┌──

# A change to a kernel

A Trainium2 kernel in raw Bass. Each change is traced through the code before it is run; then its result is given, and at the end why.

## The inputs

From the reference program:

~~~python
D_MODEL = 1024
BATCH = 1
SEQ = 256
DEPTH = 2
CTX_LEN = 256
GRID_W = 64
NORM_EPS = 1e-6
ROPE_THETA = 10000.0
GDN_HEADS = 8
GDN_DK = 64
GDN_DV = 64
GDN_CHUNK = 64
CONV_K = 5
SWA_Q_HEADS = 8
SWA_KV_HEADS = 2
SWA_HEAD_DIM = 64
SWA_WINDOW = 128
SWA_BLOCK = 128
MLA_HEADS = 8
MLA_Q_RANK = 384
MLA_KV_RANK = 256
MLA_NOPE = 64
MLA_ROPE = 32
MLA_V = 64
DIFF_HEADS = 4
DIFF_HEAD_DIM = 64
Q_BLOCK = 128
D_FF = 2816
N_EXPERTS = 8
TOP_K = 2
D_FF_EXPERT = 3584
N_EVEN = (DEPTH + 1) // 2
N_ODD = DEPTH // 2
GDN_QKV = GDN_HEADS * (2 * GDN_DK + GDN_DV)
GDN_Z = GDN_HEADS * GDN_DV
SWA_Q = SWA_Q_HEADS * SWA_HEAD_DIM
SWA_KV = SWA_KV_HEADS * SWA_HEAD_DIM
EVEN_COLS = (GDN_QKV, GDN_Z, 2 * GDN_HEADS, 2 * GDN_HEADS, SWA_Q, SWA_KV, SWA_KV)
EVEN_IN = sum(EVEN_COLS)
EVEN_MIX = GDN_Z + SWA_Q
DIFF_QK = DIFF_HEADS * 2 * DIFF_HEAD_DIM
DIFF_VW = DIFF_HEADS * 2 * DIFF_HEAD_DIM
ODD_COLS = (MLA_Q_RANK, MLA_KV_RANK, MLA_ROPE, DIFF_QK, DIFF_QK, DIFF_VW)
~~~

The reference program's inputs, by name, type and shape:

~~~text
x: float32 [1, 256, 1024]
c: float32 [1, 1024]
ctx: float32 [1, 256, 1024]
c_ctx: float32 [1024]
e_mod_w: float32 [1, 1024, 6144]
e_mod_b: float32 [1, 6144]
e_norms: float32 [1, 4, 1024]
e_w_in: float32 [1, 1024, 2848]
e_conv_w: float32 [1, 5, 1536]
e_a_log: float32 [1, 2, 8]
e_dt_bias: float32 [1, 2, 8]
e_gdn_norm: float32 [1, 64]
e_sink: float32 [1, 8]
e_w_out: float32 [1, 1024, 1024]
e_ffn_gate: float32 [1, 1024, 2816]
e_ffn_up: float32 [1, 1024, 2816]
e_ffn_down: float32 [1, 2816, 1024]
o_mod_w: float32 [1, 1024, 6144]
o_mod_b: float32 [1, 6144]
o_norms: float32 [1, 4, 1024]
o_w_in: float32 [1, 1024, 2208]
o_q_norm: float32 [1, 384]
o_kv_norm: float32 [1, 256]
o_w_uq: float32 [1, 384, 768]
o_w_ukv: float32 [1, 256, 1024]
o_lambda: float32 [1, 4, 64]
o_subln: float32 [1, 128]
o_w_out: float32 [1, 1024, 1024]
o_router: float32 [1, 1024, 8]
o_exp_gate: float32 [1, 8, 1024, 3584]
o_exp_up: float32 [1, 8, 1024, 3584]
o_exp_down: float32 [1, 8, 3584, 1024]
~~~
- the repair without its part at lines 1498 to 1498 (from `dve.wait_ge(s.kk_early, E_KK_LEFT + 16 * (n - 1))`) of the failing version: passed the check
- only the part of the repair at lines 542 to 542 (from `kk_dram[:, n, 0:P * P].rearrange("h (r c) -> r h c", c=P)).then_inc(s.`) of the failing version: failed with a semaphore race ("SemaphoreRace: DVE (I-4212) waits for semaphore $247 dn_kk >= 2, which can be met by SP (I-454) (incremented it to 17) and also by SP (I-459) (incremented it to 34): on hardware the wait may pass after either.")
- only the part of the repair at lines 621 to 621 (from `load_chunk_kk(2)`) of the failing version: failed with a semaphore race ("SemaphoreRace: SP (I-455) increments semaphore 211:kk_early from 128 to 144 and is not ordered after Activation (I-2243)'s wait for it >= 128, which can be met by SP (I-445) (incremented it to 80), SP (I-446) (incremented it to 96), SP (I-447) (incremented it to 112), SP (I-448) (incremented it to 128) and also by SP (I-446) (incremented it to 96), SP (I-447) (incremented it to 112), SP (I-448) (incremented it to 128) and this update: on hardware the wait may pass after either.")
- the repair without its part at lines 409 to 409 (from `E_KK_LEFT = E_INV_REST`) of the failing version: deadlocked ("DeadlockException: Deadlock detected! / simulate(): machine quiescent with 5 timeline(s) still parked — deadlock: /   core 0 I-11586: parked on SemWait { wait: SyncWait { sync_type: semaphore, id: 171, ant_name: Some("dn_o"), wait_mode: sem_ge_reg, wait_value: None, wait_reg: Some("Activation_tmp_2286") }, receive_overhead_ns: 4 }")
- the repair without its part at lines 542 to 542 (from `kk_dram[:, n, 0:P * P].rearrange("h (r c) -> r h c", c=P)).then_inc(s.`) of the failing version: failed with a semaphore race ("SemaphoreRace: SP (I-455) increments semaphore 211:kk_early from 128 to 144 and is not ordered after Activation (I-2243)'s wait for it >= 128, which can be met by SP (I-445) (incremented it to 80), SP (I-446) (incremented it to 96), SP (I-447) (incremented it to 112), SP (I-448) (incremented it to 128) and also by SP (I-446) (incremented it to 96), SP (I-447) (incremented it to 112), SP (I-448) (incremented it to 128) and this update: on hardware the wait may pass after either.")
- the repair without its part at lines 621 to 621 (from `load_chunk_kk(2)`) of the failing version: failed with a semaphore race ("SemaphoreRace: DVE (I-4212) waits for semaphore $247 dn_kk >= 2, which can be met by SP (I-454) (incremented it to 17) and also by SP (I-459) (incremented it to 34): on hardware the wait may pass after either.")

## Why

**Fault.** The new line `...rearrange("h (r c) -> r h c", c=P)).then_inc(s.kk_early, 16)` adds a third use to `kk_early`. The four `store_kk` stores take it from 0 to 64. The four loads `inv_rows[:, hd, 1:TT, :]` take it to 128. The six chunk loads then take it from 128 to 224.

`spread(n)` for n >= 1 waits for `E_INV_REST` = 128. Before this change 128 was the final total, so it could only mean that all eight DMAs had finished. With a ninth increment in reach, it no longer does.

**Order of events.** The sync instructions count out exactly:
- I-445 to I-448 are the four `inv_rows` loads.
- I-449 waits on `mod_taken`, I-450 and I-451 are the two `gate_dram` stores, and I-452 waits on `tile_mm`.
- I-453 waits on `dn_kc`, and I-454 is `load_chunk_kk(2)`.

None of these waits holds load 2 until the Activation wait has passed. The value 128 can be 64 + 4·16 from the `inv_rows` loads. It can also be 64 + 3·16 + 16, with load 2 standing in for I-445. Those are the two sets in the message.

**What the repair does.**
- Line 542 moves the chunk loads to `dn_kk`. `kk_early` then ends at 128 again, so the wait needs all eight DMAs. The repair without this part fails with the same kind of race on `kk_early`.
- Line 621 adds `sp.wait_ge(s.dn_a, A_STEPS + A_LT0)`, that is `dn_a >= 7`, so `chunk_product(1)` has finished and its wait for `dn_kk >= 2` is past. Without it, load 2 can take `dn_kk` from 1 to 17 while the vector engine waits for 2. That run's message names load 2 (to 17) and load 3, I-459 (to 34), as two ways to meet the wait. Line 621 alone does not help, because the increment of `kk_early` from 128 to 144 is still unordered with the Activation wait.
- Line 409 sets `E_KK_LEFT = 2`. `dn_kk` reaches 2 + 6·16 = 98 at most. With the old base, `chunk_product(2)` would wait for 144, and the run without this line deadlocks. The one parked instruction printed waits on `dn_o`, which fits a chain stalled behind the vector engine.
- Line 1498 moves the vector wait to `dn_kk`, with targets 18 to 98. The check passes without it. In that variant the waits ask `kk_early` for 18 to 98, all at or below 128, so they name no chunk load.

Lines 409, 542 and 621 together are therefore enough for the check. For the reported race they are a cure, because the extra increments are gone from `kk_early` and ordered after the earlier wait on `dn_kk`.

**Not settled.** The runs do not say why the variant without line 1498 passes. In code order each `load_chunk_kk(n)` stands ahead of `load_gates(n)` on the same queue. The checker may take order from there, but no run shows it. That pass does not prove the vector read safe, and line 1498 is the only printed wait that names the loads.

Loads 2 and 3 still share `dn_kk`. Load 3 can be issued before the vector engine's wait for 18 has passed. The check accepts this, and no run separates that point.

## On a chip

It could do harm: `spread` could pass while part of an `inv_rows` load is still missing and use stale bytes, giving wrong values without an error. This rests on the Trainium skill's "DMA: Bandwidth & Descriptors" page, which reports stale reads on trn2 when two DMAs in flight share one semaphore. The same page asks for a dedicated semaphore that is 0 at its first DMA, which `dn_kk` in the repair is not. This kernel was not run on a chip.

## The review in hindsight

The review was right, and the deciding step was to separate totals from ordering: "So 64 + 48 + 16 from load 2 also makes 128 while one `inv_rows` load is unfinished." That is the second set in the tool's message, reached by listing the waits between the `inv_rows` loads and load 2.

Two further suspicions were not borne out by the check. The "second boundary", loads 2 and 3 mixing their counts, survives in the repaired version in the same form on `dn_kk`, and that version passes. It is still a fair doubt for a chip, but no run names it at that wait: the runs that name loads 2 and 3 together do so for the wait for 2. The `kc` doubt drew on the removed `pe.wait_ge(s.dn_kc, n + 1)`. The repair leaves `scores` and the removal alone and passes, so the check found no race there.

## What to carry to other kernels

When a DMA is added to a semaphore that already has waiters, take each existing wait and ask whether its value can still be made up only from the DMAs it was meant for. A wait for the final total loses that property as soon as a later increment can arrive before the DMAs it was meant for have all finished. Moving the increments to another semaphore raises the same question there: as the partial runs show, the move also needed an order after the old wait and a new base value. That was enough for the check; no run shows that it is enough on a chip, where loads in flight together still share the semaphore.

└──

> _Your assignment_:
In the entries above, find the line with "- the repair without its part at lines 621" and the line with "- Line 621 adds", then set down exactly those two and every line between them, nothing else.

> _Your solution_:
- the repair without its part at lines 621 to 621 (from `load_chunk_kk(2)`) of the failing version: failed with a semaphore race ("SemaphoreRace: DVE (I-4212) waits for semaphore $247 dn_kk >= 2, which can be met by SP (I-454) (incremented it to 17) and also by SP (I-459) (incremented it to 34): on hardware the wait may pass after either.")

## Why

**Fault.** The new line `...rearrange("h (r c) -> r h c", c=P)).then_inc(s.kk_early, 16)` adds a third use to `kk_early`. The four `store_kk` stores take it from 0 to 64. The four loads `inv_rows[:, hd, 1:TT, :]` take it to 128. The six chunk loads then take it from 128 to 224.

`spread(n)` for n >= 1 waits for `E_INV_REST` = 128. Before this change 128 was the final total, so it could only mean that all eight DMAs had finished. With a ninth increment in reach, it no longer does.

**Order of events.** The sync instructions count out exactly:
- I-445 to I-448 are the four `inv_rows` loads.
- I-449 waits on `mod_taken`, I-450 and I-451 are the two `gate_dram` stores, and I-452 waits on `tile_mm`.
- I-453 waits on `dn_kc`, and I-454 is `load_chunk_kk(2)`.

None of these waits holds load 2 until the Activation wait has passed. The value 128 can be 64 + 4·16 from the `inv_rows` loads. It can also be 64 + 3·16 + 16, with load 2 standing in for I-445. Those are the two sets in the message.

**What the repair does.**
- Line 542 moves the chunk loads to `dn_kk`. `kk_early` then ends at 128 again, so the wait needs all eight DMAs. The repair without this part fails with the same kind of race on `kk_early`.
- Line 621 adds `sp.wait_ge(s.dn_a, A_STEPS + A_LT0)`, that is `dn_a >= 7`, so `chunk_product(1)` has finished and its wait for `dn_kk >= 2` is past. Without it, load 2 can take `dn_kk` from 1 to 17 while the vector engine waits for 2. That run's message names load 2 (to 17) and load 3, I-459 (to 34), as two ways to meet the wait. Line 621 alone does not help, because the increment of `kk_early` from 128 to 144 is still unordered with the Activation wait.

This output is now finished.